What needs to be done: Lines that include "Bass" make up the answer; copy all of them from the data below.

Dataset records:
# # # # #

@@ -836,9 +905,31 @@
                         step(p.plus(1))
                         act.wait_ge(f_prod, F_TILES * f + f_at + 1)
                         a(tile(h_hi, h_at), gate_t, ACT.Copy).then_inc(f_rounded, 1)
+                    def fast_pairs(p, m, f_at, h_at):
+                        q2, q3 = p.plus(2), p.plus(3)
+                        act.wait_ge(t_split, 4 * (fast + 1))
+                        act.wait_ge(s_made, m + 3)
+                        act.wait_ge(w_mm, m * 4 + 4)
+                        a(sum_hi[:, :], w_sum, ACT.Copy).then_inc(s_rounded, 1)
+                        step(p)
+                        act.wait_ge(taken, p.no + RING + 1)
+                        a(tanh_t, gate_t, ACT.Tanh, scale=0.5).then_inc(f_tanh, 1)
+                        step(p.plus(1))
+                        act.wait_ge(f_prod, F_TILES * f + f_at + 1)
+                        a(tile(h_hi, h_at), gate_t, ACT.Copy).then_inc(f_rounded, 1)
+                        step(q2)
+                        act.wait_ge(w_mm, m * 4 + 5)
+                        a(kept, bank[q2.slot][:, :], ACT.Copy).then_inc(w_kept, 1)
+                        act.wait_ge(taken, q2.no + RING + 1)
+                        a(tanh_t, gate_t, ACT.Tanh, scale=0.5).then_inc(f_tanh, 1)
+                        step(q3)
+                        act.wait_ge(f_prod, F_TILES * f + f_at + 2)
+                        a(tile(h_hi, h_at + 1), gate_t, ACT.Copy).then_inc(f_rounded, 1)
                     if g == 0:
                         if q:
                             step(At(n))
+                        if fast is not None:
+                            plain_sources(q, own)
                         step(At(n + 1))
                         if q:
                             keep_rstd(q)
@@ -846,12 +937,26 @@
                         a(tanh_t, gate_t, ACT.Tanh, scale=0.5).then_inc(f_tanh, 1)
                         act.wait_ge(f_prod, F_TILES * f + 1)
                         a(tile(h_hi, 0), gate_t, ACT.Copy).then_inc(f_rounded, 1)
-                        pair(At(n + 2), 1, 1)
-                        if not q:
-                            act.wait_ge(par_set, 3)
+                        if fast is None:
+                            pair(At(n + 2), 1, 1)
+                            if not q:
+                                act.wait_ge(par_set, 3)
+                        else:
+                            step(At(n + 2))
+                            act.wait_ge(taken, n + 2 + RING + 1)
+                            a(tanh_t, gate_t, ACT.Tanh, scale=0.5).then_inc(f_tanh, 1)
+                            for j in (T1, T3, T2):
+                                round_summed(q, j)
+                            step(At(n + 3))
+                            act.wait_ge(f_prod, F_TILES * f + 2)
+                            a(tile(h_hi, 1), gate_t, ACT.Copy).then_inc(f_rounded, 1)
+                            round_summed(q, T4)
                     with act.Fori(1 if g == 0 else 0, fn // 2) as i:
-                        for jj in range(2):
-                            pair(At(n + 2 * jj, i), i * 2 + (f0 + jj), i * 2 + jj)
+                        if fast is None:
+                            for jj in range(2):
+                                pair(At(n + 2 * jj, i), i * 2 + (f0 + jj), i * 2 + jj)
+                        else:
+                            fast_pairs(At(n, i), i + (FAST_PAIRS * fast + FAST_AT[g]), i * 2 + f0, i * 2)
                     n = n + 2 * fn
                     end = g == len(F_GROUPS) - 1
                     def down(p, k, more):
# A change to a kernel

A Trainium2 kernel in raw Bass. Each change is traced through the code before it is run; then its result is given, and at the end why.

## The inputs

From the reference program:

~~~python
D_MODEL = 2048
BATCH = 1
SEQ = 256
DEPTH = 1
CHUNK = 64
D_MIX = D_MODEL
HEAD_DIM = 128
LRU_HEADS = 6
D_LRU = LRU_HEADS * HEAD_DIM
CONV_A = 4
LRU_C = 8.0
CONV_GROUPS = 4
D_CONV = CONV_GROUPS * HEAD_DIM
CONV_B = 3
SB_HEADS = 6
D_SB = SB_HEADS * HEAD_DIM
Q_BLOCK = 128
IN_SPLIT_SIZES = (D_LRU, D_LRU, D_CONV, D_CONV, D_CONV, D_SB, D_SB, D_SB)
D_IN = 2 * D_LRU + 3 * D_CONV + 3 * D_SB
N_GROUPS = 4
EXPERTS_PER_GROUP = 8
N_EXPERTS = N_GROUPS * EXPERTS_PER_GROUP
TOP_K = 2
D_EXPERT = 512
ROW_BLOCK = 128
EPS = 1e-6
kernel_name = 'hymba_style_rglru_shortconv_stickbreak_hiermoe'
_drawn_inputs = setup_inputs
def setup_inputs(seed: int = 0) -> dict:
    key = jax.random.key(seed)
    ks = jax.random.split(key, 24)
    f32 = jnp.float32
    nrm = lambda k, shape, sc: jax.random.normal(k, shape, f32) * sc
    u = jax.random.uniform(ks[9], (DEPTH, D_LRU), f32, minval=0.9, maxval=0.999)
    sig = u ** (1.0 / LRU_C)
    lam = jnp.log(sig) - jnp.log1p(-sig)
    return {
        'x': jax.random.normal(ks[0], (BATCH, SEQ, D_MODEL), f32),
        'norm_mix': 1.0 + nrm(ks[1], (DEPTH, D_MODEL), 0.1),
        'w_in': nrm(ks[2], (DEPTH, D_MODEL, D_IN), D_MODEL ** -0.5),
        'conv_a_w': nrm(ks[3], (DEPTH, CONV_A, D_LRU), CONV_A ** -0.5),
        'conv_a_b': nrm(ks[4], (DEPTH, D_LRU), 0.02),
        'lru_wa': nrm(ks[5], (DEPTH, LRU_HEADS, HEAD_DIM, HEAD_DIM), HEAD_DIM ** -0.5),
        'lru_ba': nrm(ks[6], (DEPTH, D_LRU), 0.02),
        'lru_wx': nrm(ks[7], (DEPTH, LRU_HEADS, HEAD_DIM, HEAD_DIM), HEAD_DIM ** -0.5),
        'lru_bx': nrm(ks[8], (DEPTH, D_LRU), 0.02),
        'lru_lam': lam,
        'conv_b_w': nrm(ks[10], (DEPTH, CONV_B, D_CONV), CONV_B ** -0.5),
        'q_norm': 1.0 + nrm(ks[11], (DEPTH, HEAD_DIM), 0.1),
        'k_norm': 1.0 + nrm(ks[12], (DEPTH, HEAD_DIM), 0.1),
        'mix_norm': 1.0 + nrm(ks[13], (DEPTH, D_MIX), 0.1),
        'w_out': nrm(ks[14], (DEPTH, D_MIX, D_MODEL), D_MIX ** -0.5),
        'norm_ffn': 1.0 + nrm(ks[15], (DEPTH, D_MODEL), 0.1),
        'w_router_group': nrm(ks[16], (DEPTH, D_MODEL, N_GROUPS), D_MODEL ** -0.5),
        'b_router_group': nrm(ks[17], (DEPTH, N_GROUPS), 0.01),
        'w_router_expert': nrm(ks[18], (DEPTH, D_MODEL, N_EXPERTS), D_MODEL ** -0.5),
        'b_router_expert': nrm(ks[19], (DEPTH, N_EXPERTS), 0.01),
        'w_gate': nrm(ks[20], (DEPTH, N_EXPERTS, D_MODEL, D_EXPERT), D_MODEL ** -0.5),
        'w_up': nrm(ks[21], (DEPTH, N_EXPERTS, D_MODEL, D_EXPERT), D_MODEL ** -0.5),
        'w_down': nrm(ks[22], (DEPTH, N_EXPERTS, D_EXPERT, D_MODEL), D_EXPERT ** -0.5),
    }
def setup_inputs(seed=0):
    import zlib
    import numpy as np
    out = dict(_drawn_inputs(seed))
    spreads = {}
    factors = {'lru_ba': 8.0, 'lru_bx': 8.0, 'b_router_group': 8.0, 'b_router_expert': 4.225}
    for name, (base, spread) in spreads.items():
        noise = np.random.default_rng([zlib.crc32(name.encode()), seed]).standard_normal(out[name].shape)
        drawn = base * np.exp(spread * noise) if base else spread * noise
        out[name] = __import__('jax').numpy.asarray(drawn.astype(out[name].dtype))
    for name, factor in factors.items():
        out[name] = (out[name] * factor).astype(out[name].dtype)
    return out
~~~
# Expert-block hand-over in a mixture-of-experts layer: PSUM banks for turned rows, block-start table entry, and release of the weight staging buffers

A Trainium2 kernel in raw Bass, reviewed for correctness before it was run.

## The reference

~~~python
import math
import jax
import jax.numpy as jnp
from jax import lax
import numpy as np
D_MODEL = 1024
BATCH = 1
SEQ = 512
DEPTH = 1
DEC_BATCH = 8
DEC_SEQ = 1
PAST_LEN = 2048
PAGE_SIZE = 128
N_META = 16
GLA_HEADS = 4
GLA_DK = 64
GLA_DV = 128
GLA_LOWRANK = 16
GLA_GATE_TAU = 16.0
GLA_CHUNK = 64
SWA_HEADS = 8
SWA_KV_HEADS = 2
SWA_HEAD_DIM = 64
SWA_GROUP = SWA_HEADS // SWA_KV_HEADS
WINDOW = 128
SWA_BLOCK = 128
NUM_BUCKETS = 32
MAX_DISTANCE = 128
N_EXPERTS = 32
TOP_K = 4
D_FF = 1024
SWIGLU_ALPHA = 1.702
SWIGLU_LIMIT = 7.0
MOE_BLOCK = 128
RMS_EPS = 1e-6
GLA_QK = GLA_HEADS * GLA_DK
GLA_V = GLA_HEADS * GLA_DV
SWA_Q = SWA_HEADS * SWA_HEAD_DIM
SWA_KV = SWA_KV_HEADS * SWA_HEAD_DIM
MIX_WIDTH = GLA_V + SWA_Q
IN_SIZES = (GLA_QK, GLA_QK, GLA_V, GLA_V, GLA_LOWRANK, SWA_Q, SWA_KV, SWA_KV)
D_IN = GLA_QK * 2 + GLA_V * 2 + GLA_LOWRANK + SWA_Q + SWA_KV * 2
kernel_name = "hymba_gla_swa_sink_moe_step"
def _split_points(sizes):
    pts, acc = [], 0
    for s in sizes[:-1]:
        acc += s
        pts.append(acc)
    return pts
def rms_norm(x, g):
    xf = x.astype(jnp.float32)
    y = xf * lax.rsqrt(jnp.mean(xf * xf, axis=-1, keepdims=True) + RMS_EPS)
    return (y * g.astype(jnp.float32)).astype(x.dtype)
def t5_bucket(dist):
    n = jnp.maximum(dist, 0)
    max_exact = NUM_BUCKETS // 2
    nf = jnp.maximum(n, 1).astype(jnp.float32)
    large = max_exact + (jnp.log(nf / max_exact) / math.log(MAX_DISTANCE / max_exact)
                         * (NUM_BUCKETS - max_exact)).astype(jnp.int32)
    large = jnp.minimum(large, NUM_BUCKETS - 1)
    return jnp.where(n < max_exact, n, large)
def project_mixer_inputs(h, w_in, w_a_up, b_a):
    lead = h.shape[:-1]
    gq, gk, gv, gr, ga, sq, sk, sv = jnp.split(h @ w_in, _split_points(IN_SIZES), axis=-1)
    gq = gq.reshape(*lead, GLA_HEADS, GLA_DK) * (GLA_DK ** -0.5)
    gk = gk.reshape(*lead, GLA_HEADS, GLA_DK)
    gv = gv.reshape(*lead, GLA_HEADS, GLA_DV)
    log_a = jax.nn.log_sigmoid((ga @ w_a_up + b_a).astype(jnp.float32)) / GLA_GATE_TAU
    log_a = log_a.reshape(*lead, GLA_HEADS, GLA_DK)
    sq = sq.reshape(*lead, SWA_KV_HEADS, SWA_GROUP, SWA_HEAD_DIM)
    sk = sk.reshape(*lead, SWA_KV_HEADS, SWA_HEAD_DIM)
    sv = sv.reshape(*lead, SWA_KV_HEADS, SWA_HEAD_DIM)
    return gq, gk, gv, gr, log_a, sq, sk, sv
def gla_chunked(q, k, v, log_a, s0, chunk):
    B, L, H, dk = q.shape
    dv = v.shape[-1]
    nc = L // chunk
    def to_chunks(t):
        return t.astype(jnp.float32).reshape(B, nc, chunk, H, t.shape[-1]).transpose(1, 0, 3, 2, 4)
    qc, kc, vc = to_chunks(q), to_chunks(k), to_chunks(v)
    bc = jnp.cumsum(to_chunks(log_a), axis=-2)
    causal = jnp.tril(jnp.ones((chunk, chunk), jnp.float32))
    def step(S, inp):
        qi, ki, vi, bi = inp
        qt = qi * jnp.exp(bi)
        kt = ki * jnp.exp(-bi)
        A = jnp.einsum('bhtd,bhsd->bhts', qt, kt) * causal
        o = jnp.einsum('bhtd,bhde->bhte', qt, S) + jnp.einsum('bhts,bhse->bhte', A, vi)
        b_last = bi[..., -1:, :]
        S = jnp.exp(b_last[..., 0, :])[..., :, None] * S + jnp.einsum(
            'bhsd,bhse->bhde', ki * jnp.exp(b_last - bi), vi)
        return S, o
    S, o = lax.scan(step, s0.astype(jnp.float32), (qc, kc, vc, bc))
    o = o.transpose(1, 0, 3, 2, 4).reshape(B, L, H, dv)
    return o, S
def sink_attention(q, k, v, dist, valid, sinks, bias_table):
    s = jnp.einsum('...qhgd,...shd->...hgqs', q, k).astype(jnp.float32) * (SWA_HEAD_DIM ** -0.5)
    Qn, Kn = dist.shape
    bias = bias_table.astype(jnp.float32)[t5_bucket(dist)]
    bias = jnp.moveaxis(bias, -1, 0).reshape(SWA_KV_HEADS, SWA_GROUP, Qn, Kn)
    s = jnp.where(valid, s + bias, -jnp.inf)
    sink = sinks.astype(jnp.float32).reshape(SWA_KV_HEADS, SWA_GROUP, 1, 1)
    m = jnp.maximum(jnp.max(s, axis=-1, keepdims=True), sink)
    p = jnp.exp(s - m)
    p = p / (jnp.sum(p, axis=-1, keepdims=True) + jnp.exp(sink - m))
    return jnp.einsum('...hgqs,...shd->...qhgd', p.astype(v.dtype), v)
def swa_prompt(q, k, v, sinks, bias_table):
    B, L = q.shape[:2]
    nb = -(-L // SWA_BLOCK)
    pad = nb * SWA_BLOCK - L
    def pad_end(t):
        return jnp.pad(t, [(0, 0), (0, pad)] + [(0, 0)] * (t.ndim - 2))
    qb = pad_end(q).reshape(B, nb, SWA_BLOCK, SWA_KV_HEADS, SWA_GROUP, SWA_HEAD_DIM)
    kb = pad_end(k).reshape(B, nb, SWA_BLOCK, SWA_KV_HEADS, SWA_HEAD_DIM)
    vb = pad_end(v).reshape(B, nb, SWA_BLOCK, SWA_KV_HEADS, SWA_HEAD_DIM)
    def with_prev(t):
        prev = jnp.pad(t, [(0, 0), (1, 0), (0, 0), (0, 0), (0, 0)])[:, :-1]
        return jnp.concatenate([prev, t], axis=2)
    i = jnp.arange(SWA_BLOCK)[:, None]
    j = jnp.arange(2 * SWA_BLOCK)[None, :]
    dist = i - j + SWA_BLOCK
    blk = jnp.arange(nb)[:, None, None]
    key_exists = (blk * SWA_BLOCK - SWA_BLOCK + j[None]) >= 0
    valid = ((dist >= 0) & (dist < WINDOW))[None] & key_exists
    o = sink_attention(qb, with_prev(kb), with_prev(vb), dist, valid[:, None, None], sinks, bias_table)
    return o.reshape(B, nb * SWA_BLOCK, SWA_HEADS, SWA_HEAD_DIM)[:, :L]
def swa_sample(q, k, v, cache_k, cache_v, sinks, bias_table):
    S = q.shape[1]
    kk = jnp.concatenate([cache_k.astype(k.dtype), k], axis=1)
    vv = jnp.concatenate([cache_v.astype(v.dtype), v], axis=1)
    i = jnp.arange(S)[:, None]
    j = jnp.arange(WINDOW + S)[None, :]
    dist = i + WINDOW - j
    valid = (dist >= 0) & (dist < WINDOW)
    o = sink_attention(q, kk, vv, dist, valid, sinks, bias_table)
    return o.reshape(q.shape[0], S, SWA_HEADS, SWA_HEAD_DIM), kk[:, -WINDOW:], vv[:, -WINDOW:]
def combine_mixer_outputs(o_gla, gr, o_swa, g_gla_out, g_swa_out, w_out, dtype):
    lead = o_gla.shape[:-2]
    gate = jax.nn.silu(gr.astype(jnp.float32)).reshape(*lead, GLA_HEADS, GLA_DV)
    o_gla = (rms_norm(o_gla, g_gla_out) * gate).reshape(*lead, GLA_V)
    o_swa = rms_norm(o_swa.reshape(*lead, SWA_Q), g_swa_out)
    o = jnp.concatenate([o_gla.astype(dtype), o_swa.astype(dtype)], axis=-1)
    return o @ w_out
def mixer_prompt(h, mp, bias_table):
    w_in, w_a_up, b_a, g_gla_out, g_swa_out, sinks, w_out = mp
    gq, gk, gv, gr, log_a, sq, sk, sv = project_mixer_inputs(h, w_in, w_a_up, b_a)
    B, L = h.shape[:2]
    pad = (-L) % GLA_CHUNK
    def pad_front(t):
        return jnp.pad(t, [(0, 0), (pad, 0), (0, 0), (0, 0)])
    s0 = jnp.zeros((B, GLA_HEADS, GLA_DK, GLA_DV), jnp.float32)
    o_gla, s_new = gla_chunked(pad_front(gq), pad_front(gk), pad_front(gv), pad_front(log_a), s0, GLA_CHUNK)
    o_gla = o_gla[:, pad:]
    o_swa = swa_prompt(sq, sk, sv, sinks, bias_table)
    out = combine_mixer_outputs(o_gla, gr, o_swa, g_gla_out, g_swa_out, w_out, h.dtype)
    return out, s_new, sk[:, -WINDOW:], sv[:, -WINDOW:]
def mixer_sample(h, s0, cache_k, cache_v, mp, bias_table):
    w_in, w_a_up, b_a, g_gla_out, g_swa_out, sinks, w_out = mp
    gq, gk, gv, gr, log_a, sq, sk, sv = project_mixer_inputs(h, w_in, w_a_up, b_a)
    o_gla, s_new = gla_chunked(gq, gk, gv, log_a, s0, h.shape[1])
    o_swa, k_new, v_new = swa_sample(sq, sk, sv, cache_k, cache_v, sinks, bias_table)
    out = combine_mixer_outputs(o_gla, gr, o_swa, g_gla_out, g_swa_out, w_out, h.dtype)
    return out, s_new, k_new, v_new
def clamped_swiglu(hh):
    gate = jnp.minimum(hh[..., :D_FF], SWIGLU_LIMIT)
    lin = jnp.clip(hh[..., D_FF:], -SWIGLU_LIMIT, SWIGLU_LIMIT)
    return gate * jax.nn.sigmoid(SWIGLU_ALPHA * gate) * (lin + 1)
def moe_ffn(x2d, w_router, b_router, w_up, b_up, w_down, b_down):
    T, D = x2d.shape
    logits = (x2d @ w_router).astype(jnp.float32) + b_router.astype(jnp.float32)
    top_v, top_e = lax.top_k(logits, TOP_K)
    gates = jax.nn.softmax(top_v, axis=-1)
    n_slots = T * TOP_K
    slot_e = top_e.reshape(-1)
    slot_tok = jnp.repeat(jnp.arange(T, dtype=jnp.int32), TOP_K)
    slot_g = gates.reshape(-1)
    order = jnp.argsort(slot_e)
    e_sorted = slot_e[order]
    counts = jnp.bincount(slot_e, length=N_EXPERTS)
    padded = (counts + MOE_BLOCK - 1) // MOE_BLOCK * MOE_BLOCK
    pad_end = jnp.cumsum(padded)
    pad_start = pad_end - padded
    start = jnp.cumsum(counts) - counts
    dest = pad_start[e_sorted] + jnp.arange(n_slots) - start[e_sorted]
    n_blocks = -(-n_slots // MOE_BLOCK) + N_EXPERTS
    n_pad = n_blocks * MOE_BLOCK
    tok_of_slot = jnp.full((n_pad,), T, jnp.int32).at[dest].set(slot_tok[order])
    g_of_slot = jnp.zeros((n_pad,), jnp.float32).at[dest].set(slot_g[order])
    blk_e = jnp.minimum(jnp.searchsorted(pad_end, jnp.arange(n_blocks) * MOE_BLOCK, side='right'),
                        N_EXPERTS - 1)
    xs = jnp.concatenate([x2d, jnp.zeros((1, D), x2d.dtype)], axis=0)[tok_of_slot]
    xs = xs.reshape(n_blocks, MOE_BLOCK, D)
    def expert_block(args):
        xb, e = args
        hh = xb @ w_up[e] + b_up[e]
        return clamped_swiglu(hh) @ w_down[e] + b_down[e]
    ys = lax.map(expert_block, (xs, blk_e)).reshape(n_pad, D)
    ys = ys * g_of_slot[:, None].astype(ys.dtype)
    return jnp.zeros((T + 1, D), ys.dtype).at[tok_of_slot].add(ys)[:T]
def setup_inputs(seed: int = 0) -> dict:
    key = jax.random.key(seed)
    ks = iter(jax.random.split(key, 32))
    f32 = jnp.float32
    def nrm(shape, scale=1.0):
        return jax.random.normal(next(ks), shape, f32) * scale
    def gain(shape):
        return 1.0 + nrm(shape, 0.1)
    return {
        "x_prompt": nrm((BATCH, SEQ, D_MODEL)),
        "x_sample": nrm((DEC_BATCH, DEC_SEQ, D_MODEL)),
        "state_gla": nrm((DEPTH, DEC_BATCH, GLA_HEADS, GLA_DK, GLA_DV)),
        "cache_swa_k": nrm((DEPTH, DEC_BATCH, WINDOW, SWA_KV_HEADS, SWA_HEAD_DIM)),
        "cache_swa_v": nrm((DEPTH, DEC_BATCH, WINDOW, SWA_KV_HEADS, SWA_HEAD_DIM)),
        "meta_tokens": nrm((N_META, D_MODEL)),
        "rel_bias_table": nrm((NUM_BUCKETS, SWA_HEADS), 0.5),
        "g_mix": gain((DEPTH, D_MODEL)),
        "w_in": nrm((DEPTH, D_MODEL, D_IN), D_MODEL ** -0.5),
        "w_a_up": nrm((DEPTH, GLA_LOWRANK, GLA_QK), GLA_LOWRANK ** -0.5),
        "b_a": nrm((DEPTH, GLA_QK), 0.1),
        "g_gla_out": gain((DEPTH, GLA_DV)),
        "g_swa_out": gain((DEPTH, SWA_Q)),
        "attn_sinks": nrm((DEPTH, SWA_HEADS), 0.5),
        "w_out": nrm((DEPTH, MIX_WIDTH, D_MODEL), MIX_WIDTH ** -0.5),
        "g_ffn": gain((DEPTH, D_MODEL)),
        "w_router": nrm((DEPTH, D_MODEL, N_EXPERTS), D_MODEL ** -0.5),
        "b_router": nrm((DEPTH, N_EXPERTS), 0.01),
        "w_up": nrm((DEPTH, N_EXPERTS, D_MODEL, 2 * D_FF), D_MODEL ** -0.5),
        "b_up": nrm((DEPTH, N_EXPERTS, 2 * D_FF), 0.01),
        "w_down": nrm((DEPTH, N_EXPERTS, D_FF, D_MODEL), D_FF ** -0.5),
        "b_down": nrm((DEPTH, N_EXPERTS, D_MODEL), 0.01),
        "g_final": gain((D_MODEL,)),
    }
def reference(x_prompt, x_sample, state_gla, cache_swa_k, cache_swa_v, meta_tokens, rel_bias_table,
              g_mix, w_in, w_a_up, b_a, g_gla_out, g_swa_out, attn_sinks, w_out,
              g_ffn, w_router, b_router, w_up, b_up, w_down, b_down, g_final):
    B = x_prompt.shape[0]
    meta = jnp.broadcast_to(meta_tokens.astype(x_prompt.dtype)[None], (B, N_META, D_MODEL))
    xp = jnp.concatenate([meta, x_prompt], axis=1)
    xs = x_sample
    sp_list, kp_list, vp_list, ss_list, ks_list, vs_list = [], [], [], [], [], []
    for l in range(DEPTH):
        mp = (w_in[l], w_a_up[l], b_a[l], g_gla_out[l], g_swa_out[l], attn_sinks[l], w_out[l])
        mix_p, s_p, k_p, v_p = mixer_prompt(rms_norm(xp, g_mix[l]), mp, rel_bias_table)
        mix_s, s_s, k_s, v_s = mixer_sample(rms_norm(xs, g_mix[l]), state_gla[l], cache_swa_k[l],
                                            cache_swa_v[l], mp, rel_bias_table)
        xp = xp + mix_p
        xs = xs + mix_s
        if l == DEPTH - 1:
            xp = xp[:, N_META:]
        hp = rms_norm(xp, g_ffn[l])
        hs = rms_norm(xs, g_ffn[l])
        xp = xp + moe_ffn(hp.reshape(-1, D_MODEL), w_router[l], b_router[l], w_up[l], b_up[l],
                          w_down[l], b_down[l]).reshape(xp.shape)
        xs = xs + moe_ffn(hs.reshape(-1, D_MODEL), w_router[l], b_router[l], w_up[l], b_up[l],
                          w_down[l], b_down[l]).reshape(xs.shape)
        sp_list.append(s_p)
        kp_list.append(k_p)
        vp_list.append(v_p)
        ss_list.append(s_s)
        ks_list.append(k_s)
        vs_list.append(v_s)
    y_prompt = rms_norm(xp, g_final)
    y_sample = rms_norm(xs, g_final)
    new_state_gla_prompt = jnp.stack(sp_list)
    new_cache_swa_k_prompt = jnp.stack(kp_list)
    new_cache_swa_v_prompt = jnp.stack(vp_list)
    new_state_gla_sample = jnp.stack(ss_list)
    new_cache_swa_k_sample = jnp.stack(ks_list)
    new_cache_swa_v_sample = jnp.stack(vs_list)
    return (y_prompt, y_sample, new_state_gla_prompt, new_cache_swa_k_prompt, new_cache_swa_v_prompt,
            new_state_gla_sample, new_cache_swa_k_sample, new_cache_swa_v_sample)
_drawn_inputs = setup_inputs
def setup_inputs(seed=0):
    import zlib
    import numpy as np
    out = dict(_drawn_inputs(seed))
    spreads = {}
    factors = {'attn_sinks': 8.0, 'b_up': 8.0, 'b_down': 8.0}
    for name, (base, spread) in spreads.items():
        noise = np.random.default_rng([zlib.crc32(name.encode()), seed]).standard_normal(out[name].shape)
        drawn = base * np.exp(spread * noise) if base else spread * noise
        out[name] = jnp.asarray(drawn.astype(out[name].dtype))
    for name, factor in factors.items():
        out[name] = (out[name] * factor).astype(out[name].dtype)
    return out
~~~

# # # # #

Solution to this problem:
A Trainium2 kernel in raw Bass. Each change is traced through the code before it is run; then its result is given, and at the end why.
A Trainium2 kernel in raw Bass, reviewed for correctness before it was run.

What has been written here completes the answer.